═══ PROVIDED INFORMATION
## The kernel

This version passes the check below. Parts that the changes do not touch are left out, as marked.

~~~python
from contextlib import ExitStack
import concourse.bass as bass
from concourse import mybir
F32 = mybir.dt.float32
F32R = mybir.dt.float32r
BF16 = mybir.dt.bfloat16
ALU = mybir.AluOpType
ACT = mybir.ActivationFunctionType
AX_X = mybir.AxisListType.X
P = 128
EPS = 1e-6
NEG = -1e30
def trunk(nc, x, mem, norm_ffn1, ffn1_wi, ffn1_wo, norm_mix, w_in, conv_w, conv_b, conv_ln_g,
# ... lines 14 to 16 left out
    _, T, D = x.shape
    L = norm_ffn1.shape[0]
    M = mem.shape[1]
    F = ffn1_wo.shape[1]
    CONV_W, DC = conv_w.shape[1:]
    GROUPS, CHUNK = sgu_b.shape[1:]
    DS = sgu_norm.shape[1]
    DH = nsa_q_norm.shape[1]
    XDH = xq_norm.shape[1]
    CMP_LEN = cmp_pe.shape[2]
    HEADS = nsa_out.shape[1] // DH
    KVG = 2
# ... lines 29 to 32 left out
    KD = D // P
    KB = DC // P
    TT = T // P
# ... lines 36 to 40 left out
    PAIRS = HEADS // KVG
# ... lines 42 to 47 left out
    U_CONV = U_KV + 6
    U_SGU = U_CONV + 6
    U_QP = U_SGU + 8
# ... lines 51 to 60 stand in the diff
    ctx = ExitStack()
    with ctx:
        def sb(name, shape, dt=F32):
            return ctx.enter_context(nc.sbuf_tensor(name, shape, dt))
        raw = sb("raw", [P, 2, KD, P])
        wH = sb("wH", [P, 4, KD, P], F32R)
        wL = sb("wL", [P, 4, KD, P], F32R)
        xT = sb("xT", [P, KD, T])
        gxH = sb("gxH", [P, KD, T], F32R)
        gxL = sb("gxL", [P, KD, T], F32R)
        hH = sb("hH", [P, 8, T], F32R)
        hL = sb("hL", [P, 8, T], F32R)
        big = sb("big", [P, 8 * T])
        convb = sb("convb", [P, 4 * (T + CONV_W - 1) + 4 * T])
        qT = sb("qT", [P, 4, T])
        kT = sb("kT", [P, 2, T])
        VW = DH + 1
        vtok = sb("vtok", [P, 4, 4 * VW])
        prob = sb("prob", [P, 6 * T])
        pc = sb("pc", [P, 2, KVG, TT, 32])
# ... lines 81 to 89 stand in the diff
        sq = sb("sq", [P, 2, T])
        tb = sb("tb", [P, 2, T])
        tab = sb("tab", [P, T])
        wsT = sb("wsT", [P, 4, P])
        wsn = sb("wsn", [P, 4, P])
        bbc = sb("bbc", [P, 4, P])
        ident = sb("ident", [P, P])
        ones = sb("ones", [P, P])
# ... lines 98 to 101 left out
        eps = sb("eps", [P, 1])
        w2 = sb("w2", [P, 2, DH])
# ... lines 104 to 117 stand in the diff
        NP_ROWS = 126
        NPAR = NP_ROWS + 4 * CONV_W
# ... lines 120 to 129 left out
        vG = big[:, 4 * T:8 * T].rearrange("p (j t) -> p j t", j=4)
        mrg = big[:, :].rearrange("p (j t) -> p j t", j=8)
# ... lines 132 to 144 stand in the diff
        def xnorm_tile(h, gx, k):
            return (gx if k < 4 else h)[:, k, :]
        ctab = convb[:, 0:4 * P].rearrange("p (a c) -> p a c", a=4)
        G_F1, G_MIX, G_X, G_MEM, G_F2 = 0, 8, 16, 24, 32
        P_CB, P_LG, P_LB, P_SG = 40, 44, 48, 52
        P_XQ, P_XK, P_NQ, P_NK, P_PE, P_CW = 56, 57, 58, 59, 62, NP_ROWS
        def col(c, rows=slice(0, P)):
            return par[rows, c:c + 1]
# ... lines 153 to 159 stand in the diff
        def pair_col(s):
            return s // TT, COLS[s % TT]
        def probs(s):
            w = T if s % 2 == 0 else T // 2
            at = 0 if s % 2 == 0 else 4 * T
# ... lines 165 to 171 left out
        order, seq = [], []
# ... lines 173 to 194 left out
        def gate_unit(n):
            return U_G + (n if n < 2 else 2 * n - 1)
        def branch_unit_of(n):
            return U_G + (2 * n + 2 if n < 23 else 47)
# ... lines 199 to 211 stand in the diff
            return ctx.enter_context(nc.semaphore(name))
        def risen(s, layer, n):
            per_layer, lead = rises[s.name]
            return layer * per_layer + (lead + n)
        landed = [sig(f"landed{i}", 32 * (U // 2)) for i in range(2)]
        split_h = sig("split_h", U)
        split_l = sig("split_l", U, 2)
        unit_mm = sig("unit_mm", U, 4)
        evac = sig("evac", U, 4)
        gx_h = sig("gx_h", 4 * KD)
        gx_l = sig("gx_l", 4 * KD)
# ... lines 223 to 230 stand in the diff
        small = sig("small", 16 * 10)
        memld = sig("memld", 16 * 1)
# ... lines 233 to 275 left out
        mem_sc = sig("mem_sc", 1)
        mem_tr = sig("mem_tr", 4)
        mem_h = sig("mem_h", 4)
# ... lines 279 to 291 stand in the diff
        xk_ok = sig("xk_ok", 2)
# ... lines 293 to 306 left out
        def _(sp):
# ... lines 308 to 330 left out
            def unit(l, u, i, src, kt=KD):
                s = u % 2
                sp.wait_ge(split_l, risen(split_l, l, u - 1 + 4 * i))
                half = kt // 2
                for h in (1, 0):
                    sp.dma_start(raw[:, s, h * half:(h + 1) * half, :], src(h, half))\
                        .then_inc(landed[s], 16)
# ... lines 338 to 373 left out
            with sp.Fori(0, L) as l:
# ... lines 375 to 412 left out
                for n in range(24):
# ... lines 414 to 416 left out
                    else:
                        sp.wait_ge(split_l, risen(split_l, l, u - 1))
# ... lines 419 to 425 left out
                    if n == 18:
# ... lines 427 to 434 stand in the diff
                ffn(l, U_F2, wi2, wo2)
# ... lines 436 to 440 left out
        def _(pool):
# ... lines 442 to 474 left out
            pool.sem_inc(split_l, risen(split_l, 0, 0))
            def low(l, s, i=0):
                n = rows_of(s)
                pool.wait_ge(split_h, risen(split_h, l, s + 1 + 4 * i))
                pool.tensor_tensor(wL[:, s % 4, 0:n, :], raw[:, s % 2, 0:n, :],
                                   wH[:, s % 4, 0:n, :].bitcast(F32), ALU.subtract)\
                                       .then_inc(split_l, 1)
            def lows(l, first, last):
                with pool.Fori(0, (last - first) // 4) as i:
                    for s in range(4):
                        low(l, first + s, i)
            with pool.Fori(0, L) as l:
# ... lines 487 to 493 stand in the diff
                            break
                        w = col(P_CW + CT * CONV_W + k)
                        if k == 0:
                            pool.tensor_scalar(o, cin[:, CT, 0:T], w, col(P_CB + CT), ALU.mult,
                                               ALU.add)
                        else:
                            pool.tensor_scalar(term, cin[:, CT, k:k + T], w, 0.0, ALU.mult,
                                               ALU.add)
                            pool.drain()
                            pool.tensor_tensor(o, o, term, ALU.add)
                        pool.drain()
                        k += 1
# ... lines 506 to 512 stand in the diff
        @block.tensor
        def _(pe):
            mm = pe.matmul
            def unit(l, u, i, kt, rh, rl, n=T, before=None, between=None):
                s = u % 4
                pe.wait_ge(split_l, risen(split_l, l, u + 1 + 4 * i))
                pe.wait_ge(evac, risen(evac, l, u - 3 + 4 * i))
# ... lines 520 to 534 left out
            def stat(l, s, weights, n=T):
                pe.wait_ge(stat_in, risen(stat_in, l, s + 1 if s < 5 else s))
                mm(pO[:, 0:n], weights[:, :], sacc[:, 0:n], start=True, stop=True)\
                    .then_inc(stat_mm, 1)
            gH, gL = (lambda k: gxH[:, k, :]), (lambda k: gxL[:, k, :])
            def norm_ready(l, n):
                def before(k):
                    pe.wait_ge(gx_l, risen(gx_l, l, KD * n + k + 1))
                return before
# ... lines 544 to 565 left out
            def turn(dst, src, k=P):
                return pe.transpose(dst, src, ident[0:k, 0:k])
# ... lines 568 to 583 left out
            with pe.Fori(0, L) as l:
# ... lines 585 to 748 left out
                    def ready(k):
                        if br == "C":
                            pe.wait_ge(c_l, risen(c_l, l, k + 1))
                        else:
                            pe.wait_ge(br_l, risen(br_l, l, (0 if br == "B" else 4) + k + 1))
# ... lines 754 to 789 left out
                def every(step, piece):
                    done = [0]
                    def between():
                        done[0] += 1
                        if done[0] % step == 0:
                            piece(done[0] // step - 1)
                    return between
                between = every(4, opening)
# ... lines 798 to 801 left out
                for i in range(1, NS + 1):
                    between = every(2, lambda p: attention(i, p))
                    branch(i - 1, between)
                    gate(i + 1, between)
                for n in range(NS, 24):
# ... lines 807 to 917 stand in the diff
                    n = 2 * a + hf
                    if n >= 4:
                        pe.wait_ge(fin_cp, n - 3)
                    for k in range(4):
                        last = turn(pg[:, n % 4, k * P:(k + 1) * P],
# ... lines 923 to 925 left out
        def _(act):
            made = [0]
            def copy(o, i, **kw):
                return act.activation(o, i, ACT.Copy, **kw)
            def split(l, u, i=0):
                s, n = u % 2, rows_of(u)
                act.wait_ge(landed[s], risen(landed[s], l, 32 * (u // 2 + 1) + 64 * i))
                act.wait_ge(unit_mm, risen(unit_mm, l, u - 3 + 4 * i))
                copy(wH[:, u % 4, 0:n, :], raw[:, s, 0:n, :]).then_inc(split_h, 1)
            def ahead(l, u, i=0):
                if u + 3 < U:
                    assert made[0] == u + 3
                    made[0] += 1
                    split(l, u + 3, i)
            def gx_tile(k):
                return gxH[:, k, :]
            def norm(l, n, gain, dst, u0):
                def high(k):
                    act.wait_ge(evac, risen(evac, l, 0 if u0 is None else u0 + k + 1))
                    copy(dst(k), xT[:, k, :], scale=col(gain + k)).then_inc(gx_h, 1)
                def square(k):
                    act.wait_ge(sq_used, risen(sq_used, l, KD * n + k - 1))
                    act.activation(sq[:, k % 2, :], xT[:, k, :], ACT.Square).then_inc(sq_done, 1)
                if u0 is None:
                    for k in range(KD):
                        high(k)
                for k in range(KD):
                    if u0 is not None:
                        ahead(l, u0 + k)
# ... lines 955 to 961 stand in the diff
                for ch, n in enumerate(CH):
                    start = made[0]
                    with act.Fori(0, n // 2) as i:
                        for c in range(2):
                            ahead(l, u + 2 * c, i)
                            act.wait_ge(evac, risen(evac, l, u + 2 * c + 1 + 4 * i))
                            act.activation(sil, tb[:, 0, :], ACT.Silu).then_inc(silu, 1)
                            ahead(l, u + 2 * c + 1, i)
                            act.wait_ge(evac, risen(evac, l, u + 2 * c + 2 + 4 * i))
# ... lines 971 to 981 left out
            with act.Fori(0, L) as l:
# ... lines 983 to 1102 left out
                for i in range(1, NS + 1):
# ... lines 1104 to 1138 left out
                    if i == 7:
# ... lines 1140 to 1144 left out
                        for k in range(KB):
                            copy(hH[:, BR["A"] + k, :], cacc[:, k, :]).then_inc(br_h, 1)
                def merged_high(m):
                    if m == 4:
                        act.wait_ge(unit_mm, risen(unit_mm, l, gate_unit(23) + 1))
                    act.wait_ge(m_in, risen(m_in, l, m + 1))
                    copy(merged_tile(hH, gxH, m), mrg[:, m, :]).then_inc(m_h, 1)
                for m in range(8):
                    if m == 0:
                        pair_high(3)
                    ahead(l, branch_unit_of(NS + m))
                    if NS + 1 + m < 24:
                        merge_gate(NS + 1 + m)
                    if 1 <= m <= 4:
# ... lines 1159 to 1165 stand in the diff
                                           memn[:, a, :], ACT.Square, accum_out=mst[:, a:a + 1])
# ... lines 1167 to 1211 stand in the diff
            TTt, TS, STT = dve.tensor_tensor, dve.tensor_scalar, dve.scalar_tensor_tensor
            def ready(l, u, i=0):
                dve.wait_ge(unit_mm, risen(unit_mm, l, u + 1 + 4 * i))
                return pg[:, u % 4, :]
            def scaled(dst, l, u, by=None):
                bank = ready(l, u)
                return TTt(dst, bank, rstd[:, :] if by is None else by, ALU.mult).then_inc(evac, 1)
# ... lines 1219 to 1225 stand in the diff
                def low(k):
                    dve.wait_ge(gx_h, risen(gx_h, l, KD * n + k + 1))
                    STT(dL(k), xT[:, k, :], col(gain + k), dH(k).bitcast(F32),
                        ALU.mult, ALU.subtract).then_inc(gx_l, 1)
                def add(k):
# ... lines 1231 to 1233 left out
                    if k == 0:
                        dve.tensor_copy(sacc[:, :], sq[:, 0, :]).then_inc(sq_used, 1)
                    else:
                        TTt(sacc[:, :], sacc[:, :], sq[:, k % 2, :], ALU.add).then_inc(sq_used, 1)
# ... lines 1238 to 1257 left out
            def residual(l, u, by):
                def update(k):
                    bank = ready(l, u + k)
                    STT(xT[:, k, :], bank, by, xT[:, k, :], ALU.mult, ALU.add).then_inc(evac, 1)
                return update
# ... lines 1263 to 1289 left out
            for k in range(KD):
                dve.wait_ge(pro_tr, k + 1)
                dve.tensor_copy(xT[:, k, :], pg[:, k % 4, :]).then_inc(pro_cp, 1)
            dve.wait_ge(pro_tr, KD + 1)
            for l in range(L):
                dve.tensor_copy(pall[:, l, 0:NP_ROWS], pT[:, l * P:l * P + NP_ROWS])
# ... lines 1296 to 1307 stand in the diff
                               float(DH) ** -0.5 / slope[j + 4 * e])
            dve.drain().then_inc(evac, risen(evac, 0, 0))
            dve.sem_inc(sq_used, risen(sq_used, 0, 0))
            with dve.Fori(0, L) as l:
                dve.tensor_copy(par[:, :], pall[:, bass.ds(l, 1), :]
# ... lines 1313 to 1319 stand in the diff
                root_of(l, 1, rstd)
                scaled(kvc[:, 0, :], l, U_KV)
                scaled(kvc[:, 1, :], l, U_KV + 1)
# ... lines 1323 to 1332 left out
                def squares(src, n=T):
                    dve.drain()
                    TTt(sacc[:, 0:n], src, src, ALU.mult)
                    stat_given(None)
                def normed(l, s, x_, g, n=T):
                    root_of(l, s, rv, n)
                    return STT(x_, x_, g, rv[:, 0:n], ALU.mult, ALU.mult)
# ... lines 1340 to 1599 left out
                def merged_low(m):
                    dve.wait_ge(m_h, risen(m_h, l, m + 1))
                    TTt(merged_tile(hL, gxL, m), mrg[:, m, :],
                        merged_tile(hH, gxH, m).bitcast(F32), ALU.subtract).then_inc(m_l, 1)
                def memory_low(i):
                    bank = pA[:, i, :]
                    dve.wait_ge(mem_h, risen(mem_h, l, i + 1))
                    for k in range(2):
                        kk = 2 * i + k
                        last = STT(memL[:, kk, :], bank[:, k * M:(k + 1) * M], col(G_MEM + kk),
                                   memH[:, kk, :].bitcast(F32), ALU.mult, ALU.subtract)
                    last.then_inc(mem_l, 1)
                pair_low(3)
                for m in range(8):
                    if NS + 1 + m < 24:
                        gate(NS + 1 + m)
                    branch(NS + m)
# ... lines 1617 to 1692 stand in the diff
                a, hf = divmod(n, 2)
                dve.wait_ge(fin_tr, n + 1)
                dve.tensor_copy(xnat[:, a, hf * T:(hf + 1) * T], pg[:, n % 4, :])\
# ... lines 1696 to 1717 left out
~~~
══════
- _WORK INSTRUCTIONS_
Could you tally the lines in these records that contain the word "step" and give only the result?

- _RESPONSE FOR THIS EXERCISE_
3